_TASK DETAILS_
In the records below, some lines contain "takes"; state the number of such lines and nothing else.

ENTRIES SUPPLIED Start Marker

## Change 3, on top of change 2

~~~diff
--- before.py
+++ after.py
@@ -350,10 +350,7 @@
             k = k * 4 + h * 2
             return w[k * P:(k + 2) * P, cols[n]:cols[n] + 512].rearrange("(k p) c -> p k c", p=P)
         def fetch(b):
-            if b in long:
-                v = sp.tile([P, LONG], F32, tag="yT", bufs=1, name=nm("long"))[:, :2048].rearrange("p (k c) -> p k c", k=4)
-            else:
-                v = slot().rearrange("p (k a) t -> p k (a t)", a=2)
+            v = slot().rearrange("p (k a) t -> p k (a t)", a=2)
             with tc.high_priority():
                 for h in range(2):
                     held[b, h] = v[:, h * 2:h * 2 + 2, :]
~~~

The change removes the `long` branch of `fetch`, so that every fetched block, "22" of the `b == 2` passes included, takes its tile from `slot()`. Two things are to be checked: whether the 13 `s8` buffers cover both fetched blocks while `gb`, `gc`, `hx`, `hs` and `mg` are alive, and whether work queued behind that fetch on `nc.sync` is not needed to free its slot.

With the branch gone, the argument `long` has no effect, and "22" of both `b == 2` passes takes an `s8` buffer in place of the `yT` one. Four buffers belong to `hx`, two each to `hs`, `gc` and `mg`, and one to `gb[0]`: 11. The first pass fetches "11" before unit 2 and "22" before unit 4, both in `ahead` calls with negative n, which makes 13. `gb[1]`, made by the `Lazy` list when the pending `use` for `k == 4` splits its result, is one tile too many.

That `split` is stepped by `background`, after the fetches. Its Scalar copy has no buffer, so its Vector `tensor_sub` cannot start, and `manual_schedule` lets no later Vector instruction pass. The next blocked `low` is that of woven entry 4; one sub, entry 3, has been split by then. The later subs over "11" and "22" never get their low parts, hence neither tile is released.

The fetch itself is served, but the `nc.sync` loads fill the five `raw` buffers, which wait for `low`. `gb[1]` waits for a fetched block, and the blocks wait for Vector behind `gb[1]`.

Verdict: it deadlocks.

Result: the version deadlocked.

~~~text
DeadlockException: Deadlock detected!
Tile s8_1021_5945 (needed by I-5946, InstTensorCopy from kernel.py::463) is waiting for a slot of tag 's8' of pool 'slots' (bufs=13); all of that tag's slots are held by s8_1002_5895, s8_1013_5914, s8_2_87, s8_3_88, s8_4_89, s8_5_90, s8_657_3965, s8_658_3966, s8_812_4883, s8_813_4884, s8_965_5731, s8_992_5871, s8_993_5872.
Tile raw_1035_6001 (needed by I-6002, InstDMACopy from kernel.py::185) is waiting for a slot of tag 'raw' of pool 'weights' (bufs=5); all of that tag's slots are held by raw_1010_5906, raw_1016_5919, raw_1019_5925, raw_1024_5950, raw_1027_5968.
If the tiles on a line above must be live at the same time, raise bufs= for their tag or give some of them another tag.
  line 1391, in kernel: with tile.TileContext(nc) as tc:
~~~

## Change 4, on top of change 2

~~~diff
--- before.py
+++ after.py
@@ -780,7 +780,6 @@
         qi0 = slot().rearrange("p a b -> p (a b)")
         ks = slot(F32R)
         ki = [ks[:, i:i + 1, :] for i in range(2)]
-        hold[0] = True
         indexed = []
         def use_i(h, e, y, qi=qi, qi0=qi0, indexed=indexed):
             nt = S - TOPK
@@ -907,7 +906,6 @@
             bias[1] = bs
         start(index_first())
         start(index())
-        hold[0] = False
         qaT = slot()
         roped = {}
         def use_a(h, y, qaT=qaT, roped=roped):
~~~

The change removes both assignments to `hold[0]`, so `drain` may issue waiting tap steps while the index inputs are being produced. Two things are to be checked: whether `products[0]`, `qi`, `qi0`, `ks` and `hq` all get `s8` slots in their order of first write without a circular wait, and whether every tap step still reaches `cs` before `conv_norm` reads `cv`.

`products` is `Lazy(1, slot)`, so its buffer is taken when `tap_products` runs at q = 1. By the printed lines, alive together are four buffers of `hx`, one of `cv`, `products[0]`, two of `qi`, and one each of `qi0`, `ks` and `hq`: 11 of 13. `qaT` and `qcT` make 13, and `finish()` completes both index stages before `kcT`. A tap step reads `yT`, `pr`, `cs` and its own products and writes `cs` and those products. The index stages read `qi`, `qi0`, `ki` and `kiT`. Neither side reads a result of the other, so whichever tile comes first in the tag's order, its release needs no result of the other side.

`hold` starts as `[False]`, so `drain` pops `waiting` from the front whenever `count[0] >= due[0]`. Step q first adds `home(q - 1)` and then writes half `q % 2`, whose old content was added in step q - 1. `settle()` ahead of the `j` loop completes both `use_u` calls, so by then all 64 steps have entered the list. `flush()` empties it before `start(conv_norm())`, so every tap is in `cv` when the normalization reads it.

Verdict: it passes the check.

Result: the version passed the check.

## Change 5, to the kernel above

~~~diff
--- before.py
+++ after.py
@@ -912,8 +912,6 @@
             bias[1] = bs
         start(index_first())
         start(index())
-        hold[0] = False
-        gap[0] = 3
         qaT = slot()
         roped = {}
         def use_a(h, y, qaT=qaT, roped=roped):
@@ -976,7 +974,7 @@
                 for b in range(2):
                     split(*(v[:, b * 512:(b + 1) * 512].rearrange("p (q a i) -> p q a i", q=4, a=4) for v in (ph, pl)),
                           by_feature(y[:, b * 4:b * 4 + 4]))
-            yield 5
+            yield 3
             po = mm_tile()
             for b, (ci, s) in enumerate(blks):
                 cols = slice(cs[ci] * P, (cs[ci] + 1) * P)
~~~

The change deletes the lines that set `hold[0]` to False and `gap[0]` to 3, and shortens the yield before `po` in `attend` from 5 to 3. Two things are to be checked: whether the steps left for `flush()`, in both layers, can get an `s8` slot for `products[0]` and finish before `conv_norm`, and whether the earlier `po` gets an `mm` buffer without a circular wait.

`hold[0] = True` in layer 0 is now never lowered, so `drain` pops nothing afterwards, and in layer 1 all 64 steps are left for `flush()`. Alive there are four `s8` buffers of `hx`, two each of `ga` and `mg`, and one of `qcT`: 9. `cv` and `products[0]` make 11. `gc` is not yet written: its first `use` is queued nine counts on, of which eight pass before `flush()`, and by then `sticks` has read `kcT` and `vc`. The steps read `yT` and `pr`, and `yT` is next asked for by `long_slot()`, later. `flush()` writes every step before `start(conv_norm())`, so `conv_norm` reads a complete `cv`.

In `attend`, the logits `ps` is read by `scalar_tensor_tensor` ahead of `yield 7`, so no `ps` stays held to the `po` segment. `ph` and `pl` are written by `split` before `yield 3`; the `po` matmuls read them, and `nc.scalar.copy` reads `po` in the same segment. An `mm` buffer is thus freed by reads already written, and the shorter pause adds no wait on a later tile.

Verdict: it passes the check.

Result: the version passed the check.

ENTRIES SUPPLIED End Marker

_RESPONSE FOR THIS EXERCISE_
2